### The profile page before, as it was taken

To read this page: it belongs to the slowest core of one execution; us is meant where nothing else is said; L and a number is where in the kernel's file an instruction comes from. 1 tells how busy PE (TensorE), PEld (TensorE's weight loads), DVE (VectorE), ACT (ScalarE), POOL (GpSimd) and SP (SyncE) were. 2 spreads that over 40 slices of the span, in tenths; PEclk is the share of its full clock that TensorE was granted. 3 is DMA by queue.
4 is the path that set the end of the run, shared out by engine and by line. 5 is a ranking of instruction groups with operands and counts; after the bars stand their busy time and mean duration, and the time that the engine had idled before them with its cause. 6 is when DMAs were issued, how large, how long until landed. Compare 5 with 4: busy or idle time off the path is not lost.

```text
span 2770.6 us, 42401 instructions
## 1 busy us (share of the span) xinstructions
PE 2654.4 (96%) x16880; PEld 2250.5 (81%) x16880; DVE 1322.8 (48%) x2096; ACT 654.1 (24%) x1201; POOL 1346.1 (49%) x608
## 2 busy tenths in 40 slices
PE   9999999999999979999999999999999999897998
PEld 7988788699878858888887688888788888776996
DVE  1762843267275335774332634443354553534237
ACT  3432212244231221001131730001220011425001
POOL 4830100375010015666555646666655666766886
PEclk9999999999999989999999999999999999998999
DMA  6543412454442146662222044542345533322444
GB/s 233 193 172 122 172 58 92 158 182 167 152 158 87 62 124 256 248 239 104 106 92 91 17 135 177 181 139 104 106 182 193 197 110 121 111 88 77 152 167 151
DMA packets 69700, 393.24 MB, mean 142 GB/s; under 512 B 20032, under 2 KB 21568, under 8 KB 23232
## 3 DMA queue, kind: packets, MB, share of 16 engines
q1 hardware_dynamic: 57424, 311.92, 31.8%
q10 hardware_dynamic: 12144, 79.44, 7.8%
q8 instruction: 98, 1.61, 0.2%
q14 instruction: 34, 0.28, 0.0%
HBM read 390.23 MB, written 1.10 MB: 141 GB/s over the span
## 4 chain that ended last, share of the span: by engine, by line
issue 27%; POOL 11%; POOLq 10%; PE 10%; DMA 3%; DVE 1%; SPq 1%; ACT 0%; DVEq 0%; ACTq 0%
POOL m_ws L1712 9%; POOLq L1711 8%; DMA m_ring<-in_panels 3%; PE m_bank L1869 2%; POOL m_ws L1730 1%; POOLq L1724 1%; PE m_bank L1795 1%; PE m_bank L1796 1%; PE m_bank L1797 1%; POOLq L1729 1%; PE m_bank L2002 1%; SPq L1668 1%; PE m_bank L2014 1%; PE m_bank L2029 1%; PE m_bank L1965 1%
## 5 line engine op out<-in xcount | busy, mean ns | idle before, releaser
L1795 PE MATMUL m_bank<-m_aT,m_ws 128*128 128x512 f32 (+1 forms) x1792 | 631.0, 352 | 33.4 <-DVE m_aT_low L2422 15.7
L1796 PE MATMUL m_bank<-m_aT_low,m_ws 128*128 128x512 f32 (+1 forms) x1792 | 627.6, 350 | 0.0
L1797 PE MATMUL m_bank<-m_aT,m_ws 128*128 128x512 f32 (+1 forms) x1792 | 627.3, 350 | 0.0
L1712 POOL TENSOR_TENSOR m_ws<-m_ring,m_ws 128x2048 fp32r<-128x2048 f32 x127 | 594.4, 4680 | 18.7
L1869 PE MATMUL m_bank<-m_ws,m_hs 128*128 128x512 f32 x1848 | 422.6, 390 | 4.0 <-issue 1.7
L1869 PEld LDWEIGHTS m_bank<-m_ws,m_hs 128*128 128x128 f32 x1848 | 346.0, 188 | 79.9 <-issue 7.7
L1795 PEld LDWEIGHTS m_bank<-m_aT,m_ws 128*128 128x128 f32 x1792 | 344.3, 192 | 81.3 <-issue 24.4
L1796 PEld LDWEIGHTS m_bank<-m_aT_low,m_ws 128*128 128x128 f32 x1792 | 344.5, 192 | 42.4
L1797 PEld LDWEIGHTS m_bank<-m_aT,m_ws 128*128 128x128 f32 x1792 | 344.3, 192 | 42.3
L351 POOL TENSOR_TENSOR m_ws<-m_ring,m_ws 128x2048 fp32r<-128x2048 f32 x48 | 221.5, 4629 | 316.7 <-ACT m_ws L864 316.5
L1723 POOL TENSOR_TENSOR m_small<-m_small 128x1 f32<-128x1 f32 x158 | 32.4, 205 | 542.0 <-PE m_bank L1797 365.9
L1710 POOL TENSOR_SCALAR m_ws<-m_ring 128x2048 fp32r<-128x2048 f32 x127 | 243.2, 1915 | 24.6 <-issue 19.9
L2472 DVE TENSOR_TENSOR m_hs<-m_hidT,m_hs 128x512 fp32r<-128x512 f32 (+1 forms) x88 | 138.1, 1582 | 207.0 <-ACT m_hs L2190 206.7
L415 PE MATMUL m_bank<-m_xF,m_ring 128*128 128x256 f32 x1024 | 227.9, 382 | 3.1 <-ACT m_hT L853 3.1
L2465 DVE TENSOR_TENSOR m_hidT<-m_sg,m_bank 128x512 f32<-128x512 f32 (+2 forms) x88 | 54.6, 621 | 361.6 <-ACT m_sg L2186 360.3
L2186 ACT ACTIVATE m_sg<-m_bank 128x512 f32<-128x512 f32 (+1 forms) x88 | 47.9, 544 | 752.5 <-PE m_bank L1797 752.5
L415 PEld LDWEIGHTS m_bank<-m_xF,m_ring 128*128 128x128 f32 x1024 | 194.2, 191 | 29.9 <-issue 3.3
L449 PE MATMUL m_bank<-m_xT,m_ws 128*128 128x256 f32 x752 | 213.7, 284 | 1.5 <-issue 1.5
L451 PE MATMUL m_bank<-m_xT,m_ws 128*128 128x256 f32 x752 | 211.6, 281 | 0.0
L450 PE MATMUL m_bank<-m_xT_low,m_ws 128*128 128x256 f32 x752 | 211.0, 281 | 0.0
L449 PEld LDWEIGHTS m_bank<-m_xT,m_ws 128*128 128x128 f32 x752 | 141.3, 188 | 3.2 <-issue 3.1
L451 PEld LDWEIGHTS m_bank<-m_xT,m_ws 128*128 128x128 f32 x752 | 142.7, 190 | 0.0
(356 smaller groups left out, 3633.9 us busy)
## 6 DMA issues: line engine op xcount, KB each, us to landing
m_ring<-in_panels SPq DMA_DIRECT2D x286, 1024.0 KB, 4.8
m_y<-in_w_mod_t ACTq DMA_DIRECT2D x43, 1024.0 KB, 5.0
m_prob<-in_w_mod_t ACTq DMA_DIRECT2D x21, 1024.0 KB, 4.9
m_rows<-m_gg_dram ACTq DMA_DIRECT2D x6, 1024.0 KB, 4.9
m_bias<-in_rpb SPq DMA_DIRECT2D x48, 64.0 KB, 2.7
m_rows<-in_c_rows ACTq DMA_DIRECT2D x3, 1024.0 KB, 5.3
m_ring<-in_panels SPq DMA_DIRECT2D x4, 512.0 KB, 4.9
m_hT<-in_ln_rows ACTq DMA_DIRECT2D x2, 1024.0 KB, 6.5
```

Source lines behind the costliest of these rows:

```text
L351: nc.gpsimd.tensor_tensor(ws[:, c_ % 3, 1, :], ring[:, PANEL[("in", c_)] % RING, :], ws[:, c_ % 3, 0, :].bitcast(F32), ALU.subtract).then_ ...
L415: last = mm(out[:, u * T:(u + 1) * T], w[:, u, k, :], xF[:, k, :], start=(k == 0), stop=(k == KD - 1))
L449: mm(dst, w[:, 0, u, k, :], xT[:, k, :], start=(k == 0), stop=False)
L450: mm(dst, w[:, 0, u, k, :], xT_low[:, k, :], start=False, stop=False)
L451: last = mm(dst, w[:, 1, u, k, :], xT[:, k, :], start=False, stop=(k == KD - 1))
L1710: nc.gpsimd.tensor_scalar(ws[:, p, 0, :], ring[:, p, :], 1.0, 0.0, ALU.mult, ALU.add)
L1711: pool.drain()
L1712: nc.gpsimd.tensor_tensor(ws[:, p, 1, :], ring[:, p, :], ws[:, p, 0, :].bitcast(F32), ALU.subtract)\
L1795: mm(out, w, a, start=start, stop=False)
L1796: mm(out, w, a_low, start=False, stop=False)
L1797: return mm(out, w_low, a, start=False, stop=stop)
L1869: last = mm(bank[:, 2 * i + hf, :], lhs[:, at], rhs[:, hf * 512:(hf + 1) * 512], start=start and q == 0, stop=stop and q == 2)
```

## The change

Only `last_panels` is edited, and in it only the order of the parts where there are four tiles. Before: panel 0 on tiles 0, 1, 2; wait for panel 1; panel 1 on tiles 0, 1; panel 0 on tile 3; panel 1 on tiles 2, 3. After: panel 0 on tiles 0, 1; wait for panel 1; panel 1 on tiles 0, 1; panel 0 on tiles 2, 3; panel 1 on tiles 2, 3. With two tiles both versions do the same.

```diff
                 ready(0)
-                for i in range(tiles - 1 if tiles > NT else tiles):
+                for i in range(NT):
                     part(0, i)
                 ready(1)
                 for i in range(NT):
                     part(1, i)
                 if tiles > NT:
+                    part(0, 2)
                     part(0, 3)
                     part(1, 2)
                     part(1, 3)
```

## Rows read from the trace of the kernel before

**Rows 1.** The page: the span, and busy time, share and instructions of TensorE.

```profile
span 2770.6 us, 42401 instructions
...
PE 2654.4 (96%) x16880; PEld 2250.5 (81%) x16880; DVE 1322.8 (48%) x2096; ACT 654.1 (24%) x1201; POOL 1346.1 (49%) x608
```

DIRECTIONS: Search the listing for the word "POOLq". Copy every line in which it occurs.

SOLUTION TO THIS PROBLEM:
issue 27%; POOL 11%; POOLq 10%; PE 10%; DMA 3%; DVE 1%; SPq 1%; ACT 0%; DVEq 0%; ACTq 0%
POOL m_ws L1712 9%; POOLq L1711 8%; DMA m_ring<-in_panels 3%; PE m_bank L1869 2%; POOL m_ws L1730 1%; POOLq L1724 1%; PE m_bank L1795 1%; PE m_bank L1796 1%; PE m_bank L1797 1%; POOLq L1729 1%; PE m_bank L2002 1%; SPq L1668 1%; PE m_bank L2014 1%; PE m_bank L2029 1%; PE m_bank L1965 1%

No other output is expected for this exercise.